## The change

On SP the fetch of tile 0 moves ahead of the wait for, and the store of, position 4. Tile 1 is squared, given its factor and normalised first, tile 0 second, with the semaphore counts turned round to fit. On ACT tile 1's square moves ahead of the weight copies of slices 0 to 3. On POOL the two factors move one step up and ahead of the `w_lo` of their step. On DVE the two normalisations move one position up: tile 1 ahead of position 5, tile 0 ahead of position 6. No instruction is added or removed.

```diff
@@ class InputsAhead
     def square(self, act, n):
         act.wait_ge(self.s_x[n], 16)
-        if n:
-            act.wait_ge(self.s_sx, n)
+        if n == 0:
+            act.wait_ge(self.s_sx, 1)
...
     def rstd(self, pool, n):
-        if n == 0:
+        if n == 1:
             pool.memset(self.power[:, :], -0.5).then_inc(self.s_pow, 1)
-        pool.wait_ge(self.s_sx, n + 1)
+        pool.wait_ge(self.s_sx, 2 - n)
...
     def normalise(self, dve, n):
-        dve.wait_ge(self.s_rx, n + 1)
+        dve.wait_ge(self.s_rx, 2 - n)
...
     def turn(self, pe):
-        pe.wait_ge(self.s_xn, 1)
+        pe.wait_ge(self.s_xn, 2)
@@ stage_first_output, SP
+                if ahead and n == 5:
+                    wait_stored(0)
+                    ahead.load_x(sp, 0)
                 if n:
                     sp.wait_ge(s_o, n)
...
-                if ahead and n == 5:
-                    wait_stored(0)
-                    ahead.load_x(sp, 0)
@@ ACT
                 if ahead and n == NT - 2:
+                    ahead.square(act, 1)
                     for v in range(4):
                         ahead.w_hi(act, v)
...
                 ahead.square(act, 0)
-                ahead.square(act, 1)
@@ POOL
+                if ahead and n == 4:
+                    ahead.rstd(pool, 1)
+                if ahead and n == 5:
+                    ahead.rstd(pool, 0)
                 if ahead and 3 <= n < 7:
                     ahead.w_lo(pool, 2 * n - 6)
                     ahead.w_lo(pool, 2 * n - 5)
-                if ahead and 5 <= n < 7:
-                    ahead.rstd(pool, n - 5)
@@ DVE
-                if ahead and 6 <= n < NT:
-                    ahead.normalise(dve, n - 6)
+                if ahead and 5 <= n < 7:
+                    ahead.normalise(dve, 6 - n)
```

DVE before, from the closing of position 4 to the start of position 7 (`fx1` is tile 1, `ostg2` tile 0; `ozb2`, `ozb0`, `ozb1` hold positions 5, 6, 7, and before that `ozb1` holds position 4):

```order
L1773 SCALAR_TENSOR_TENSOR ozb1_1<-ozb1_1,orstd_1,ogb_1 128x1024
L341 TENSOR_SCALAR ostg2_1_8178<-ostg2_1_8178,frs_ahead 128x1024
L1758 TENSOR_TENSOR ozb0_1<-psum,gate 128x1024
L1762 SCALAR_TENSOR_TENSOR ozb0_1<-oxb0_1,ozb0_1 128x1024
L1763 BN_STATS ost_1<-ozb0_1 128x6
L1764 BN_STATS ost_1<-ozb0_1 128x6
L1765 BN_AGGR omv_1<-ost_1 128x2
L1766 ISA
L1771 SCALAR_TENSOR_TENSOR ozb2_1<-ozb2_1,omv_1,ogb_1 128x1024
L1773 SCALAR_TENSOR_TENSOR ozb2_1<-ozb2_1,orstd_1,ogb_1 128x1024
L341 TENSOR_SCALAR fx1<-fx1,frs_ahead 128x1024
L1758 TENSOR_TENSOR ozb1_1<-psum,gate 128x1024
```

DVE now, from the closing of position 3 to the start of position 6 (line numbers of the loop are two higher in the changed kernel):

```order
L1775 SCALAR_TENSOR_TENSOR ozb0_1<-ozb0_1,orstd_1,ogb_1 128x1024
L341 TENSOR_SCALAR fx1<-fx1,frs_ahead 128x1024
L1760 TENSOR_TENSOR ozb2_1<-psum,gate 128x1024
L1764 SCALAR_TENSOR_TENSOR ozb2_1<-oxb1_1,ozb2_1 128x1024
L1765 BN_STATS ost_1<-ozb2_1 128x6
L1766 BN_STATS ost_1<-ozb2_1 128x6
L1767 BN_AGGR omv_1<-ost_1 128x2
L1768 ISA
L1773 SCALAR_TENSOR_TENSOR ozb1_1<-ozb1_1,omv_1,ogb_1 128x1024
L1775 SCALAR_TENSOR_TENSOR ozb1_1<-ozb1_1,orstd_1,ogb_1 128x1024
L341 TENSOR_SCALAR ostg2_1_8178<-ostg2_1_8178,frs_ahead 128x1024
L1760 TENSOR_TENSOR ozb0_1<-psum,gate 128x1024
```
····················
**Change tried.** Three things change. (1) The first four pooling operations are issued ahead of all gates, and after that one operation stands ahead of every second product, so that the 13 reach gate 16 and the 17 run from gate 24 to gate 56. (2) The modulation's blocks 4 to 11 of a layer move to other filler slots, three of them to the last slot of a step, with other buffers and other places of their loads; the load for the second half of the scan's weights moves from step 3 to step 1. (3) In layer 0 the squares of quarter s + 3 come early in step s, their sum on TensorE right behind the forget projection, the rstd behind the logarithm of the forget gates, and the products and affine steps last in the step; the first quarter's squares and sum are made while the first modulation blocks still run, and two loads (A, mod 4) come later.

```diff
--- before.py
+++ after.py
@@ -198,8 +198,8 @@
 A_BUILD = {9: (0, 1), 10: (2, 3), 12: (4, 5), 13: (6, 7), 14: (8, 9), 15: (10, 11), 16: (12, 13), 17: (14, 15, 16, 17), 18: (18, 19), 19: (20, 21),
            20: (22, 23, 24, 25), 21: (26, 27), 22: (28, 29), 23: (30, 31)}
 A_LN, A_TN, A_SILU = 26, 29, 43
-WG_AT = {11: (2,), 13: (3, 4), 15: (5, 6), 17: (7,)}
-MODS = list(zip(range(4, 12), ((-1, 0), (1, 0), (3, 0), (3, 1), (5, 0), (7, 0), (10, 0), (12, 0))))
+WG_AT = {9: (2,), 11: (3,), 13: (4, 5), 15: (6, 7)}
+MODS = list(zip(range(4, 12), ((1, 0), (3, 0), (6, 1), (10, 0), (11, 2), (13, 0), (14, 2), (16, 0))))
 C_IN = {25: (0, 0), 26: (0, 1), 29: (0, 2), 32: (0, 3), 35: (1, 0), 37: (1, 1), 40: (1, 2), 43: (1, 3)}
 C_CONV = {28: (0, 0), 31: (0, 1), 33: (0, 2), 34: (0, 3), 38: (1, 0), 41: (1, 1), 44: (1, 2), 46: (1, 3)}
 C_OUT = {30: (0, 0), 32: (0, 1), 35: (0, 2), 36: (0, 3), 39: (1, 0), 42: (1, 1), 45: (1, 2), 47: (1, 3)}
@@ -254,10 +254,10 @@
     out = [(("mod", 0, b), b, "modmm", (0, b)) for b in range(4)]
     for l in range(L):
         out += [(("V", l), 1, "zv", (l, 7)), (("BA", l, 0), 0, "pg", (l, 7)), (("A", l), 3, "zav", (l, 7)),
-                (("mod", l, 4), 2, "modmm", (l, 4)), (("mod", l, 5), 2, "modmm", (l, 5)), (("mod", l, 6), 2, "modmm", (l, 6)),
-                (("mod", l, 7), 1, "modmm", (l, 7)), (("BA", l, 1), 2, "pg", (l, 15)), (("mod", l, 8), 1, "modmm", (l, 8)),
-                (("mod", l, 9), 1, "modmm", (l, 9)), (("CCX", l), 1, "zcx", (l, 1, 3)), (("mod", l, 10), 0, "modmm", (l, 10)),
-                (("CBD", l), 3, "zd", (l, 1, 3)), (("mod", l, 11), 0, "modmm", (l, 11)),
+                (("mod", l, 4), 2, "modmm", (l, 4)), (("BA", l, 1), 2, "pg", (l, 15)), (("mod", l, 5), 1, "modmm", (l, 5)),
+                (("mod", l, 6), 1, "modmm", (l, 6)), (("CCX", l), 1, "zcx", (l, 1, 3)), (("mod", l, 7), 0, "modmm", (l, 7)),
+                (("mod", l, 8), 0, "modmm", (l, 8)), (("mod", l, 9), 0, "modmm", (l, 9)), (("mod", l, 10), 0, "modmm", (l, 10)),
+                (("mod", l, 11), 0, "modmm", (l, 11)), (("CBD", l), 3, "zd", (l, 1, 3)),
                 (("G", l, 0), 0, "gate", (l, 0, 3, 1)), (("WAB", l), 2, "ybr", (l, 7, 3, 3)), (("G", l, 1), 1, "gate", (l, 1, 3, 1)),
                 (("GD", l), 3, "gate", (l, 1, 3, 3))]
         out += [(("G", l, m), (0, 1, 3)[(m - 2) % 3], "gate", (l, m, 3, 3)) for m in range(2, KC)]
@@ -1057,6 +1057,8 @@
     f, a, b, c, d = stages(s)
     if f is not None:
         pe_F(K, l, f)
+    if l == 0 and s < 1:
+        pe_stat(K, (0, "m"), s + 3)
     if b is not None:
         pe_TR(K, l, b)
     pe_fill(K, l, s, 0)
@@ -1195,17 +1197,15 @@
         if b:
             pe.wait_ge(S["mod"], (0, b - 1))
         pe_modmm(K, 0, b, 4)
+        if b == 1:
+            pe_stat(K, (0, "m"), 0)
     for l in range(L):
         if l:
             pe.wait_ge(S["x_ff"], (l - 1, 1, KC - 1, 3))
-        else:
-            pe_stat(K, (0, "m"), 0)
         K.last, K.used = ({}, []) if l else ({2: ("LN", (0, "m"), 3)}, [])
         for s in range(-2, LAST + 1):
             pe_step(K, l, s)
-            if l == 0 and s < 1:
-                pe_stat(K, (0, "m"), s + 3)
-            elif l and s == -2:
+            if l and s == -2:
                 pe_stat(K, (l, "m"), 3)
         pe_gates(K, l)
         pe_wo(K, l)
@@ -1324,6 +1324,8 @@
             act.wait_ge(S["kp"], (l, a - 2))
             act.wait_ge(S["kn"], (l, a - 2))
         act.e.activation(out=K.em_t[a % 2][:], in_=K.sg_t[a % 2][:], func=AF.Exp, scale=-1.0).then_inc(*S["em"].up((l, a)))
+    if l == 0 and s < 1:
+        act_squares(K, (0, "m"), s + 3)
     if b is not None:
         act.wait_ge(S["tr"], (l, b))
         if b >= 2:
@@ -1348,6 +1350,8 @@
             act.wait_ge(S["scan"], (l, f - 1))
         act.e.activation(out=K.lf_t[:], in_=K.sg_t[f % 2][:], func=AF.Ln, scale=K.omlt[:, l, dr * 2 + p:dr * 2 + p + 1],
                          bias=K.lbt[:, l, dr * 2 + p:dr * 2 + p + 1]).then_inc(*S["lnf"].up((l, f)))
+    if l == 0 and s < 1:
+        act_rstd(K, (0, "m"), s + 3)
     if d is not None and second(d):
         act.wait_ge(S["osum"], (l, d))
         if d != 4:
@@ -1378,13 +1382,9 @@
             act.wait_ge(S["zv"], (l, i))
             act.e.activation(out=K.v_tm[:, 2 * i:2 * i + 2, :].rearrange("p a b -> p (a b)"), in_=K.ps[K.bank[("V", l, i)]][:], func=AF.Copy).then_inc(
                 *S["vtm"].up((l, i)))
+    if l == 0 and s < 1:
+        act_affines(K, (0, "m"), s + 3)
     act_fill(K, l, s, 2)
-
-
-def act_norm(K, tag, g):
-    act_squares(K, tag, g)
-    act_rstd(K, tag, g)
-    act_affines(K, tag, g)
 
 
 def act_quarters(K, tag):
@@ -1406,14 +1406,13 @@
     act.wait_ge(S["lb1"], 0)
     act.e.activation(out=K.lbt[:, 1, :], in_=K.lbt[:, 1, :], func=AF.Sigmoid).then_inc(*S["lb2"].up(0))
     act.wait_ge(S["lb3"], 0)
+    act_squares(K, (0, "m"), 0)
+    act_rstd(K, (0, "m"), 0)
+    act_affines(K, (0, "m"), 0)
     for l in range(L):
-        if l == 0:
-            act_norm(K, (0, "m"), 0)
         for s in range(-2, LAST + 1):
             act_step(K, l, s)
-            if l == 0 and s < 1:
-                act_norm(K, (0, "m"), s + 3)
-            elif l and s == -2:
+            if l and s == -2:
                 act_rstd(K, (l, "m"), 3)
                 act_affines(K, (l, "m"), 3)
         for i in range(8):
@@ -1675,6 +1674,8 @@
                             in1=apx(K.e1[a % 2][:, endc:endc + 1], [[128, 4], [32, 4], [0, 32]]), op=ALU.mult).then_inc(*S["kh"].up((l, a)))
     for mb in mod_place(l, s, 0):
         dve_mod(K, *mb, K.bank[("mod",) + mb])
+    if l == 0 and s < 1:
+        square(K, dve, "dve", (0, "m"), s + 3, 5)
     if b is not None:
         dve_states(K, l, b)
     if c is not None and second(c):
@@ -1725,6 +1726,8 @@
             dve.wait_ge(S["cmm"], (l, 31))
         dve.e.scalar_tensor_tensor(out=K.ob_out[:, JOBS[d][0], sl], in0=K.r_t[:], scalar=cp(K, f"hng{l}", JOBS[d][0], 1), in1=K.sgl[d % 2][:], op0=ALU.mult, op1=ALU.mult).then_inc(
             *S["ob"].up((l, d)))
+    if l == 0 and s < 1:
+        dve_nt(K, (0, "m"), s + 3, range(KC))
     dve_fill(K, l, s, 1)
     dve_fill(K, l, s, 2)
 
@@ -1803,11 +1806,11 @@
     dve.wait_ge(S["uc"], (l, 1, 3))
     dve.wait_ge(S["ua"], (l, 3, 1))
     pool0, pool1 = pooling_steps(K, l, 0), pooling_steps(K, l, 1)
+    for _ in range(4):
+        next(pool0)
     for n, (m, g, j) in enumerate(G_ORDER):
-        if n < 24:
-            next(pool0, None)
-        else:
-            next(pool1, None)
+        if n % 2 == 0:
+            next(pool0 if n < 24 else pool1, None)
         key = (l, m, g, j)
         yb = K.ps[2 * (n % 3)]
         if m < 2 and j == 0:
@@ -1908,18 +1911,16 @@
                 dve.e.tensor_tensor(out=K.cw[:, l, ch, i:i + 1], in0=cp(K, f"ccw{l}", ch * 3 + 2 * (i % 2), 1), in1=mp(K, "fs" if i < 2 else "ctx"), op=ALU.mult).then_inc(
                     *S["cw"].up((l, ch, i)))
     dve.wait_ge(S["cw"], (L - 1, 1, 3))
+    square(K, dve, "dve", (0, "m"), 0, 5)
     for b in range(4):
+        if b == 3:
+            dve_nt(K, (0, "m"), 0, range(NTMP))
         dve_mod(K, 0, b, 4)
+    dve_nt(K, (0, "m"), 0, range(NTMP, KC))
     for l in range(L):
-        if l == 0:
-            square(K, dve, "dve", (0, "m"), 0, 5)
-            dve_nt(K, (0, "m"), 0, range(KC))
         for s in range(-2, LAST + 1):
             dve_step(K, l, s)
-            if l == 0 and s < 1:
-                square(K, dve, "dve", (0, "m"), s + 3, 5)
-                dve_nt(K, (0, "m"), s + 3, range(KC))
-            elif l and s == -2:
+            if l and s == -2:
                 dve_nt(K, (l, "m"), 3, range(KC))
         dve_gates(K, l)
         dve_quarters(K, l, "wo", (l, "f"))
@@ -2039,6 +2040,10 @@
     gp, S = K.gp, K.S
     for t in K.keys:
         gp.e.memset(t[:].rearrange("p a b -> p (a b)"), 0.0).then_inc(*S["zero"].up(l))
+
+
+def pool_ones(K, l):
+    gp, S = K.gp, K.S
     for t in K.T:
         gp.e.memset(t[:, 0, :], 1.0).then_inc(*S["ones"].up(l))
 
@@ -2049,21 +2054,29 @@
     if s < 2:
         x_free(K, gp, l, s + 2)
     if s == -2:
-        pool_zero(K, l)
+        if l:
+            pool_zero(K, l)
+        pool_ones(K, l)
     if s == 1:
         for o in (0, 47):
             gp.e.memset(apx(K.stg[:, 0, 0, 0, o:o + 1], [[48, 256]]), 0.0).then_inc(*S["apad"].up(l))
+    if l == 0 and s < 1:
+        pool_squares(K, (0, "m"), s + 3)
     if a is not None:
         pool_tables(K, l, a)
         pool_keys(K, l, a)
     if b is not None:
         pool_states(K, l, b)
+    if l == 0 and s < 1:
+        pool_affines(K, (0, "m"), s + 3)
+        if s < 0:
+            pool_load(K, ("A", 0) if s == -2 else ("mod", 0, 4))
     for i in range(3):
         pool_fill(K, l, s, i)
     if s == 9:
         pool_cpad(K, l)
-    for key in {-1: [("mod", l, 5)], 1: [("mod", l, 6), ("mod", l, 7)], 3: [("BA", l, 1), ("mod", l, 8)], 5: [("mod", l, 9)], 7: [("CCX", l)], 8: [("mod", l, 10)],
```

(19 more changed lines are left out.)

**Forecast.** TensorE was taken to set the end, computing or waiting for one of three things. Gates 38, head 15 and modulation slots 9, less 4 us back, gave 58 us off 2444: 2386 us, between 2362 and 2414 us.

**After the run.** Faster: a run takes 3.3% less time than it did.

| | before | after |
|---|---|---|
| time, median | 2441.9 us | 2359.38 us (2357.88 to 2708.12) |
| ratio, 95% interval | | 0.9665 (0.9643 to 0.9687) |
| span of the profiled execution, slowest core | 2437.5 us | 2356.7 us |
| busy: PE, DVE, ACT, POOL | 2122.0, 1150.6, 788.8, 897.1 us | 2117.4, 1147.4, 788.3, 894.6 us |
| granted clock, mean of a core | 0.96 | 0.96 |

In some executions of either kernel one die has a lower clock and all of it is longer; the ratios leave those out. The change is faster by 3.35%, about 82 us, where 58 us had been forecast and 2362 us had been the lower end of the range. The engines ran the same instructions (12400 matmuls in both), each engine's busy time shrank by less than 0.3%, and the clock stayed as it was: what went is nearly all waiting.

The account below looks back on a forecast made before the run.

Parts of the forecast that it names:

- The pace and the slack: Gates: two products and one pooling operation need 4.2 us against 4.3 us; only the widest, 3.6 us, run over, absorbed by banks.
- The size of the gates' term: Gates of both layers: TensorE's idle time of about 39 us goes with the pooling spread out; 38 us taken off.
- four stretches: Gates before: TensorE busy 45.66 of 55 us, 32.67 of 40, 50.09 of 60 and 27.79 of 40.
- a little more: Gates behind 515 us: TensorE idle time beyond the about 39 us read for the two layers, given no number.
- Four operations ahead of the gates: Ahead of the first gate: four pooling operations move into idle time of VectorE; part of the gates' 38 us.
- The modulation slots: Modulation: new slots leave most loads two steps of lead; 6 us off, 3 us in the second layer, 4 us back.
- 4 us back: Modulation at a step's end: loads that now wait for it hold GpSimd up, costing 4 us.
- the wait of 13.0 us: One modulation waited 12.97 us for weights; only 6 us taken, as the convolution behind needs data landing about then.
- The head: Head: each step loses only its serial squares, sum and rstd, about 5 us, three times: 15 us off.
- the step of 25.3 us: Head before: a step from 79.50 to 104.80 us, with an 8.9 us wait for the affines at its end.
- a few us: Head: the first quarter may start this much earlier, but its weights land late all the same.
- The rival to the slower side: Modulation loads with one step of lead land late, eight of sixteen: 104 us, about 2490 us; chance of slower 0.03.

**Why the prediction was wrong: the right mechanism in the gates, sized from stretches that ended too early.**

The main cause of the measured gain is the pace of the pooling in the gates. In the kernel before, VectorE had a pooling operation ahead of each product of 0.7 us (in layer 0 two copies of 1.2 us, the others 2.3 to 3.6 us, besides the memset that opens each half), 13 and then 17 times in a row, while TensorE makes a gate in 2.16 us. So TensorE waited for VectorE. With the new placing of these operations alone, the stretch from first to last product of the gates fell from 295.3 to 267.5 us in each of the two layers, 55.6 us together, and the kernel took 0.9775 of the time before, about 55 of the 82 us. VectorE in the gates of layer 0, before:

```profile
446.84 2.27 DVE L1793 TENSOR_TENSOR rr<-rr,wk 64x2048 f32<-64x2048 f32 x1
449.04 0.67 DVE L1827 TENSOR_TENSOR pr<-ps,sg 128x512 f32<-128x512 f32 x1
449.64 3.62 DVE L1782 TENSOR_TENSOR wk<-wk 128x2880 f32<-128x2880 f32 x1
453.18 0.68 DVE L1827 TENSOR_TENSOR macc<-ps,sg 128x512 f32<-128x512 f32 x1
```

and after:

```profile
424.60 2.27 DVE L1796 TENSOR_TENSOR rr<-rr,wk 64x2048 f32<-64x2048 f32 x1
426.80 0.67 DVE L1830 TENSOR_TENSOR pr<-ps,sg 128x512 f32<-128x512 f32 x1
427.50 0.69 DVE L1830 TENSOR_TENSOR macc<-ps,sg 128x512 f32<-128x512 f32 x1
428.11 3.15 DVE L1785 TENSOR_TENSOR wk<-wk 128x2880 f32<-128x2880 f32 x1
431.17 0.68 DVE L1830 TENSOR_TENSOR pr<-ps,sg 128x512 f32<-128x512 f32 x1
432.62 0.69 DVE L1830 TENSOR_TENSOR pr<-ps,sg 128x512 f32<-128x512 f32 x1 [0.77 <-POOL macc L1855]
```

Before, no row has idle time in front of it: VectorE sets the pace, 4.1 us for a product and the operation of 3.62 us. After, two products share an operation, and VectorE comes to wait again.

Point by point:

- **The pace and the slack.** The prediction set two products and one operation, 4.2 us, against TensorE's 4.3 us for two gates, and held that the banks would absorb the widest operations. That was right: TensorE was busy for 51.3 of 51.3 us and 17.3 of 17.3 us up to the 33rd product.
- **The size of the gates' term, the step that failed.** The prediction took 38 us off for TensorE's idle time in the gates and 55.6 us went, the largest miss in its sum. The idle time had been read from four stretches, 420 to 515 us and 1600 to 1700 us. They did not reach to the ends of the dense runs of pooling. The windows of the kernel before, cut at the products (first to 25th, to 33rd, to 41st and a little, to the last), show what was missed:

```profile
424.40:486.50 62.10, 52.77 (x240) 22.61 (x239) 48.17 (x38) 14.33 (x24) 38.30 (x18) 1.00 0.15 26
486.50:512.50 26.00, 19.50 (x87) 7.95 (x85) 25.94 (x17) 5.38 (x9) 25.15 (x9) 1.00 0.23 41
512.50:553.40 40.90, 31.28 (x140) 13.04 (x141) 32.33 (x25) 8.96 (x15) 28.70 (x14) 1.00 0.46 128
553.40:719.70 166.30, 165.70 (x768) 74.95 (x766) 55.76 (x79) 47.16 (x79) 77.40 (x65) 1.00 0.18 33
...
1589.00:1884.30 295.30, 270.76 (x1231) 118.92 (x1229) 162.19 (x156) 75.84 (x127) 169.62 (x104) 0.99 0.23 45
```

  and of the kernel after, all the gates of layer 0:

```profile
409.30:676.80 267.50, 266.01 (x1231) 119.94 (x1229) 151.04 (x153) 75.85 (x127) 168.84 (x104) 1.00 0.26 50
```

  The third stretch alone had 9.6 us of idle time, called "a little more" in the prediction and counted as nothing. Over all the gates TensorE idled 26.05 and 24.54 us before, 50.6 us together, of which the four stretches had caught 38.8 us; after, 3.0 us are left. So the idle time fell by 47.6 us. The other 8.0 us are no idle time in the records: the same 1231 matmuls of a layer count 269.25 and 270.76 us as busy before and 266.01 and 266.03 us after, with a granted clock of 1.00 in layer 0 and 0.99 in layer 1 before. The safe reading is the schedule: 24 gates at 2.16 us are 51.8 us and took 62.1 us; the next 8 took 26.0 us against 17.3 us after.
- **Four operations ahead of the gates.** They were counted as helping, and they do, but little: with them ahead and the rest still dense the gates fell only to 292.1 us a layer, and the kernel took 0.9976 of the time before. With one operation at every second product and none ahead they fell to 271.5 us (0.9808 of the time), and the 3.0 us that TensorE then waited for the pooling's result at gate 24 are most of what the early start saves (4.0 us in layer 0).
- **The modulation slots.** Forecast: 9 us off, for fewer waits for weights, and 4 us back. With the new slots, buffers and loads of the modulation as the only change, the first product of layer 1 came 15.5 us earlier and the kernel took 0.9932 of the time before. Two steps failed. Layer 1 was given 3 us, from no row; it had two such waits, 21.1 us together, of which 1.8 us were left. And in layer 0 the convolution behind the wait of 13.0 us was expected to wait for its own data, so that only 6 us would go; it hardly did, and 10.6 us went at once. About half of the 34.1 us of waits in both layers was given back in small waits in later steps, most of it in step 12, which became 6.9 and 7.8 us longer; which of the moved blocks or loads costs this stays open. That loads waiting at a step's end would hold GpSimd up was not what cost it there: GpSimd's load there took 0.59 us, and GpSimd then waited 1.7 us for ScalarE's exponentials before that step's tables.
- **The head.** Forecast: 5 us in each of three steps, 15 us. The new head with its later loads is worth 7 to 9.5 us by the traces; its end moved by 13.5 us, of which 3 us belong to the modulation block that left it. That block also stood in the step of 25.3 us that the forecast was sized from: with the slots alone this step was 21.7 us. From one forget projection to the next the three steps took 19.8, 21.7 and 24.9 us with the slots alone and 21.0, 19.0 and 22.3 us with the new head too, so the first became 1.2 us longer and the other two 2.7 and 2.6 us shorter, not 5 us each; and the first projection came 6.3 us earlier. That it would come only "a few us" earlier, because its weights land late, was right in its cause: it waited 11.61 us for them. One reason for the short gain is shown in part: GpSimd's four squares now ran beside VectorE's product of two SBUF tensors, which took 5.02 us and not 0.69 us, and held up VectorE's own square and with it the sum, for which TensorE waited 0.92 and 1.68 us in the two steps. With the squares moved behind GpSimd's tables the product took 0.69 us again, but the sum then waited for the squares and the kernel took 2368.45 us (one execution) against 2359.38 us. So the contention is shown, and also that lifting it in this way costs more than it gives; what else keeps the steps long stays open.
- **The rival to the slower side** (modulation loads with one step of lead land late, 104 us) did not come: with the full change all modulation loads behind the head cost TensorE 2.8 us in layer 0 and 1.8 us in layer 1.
····················
In the listing, find each line with the string "core" and copy it.

| span of the profiled execution, slowest core | 2437.5 us | 2356.7 us |
| granted clock, mean of a core | 0.96 | 0.96 |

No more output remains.